(Data to process):
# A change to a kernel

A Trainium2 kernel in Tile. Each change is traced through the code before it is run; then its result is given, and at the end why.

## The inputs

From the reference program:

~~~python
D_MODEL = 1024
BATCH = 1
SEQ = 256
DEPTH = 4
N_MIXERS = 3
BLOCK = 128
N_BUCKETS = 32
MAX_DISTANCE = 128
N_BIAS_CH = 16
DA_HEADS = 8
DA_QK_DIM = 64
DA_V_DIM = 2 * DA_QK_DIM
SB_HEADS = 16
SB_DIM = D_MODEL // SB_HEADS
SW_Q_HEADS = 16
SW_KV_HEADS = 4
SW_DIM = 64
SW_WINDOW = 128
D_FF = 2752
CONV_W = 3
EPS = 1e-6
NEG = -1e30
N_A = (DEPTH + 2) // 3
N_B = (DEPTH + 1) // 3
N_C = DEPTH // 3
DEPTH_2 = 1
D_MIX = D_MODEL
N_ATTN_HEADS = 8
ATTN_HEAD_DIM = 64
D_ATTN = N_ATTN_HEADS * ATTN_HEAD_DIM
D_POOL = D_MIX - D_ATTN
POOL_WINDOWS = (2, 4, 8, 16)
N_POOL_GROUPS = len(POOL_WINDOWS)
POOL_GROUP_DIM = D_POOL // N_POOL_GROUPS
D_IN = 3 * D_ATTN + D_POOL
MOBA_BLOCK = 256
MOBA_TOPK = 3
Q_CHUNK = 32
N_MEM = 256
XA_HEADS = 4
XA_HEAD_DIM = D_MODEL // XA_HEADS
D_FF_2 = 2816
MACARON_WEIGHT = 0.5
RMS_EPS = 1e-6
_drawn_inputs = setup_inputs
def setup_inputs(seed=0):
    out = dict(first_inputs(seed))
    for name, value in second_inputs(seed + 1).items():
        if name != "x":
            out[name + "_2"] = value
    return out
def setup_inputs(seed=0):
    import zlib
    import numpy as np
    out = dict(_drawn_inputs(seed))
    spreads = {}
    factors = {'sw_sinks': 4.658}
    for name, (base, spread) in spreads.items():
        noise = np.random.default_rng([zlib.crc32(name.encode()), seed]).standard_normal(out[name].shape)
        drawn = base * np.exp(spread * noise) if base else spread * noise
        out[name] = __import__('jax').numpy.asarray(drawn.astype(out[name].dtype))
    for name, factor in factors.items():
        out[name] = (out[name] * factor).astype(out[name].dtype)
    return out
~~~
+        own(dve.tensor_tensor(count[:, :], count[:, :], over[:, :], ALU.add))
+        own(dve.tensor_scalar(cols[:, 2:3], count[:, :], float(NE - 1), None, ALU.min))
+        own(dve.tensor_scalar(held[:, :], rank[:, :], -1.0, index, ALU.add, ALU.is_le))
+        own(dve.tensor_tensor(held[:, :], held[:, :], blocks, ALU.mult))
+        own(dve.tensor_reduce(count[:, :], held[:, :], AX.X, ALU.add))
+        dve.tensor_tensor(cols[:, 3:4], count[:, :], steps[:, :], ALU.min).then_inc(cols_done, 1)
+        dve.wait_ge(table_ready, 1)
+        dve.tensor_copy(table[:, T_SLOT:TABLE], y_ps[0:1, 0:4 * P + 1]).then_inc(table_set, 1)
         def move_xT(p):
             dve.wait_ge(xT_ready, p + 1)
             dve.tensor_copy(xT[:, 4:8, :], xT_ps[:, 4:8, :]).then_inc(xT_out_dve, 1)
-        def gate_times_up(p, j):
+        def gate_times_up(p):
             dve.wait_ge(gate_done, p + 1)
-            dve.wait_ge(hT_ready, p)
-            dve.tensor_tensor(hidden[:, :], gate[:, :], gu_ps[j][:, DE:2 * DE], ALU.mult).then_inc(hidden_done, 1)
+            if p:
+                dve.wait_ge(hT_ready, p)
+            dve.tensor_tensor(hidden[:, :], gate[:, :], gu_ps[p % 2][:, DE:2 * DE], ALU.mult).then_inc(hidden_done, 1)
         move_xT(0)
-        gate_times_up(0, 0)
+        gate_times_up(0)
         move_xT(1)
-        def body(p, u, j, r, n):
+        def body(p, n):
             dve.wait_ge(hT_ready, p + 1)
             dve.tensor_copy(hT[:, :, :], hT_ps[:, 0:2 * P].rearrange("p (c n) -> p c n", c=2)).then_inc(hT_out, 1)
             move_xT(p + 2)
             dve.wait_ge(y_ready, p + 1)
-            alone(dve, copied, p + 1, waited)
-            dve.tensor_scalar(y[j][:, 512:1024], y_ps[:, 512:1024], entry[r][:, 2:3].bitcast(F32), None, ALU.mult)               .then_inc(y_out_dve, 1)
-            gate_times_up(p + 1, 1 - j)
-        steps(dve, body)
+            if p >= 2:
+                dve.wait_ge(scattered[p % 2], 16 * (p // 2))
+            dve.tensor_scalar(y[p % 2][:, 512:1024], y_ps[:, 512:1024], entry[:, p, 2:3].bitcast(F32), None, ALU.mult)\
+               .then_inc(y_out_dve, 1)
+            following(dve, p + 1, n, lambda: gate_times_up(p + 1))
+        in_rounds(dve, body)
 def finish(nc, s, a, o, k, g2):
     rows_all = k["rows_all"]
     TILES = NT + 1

(Work required): For each line in the data above that contains the string "kernel", extract the line.

(Solution for this exercise):
# A change to a kernel
A Trainium2 kernel in Tile. Each change is traced through the code before it is run; then its result is given, and at the end why.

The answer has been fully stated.